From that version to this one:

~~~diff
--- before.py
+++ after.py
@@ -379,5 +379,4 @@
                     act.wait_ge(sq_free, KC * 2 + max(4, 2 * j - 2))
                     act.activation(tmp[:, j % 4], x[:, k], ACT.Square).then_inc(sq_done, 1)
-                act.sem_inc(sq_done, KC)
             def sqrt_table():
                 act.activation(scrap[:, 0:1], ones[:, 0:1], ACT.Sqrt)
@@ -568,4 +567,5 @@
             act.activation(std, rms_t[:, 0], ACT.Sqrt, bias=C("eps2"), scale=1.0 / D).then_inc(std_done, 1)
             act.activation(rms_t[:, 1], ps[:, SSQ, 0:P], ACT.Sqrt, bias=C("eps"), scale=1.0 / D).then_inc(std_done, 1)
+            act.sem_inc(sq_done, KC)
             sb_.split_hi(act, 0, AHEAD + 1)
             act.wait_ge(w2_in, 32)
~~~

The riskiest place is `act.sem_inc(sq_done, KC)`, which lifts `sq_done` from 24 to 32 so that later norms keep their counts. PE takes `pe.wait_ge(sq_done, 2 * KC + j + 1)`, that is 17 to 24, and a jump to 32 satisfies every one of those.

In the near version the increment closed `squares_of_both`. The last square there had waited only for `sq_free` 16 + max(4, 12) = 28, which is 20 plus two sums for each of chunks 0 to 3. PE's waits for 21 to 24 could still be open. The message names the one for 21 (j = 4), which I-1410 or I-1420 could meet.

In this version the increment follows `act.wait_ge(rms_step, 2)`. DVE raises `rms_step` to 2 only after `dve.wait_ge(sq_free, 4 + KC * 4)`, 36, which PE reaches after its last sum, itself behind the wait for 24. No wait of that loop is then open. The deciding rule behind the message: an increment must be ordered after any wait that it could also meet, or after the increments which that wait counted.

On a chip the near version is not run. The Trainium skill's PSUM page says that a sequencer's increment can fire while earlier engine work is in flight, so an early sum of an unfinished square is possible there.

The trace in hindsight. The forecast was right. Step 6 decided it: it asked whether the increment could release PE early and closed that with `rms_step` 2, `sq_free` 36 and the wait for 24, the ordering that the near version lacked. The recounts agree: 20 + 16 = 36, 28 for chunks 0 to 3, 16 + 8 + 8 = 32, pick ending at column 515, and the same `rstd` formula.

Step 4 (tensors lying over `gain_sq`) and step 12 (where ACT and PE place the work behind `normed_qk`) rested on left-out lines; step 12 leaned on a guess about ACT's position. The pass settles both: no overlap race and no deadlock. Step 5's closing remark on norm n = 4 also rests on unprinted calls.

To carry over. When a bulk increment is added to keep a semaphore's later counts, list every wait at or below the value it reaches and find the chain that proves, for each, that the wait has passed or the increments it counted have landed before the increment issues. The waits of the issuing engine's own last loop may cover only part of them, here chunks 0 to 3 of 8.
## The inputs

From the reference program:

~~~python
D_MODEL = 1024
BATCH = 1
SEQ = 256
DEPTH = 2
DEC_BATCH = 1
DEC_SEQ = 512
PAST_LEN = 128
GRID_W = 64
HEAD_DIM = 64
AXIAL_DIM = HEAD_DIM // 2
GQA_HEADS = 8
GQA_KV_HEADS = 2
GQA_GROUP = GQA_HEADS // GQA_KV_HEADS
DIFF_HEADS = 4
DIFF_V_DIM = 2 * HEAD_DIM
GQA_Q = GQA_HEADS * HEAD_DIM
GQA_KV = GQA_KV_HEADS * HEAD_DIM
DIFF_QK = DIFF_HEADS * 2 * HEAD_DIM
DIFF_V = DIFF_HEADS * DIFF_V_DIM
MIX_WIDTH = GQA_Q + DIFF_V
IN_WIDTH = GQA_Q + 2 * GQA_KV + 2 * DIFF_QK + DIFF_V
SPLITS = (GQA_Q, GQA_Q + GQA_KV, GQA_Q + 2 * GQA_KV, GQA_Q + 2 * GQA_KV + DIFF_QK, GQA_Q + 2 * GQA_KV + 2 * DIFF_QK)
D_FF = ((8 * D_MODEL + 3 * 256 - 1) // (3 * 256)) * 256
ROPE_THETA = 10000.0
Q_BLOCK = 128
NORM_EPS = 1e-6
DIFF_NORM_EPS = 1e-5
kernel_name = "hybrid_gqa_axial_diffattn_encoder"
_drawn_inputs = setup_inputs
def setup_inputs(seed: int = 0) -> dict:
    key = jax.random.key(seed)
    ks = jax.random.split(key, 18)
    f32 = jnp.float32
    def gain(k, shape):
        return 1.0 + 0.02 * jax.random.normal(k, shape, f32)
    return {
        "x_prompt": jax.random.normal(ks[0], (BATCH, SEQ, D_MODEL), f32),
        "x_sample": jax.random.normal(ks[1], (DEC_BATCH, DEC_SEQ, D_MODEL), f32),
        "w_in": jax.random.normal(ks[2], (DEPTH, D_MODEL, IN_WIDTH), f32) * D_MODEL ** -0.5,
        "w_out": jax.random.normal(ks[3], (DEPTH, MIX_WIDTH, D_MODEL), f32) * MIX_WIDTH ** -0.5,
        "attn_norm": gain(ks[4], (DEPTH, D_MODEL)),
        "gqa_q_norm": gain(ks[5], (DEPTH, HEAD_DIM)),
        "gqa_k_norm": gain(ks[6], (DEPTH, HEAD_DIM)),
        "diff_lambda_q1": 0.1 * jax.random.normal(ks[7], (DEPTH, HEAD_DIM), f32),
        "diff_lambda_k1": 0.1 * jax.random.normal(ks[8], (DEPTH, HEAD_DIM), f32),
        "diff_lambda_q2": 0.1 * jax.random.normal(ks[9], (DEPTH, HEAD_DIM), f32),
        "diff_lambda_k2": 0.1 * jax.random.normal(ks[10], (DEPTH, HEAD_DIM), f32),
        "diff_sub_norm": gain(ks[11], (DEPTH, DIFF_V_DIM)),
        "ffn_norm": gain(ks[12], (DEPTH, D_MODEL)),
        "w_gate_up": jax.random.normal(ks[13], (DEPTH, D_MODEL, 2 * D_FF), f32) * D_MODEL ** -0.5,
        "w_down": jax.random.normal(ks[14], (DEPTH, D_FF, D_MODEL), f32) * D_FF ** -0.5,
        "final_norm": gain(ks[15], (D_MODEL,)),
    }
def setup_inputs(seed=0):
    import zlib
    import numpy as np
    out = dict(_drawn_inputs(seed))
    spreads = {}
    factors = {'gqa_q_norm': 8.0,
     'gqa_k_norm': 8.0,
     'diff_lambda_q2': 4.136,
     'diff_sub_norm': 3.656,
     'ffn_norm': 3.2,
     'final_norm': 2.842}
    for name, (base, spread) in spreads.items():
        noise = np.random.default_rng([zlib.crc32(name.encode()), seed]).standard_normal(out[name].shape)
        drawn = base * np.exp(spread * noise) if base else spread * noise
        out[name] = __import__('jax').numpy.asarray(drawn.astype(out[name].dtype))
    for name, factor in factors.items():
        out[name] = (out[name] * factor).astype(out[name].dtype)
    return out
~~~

----------------------------------------

Go through the entries and return each line where the word "reaches" appears.

- RESULT OF THE TASK -
In this version the increment follows `act.wait_ge(rms_step, 2)`. DVE raises `rms_step` to 2 only after `dve.wait_ge(sq_free, 4 + KC * 4)`, 36, which PE reaches after its last sum, itself behind the wait for 24. No wait of that loop is then open. The deciding rule behind the message: an increment must be ordered after any wait that it could also meet, or after the increments which that wait counted.
To carry over. When a bulk increment is added to keep a semaphore's later counts, list every wait at or below the value it reaches and find the chain that proves, for each, that the wait has passed or the increments it counted have landed before the increment issues. The waits of the issuing engine's own last loop may cover only part of them, here chunks 0 to 3 of 8.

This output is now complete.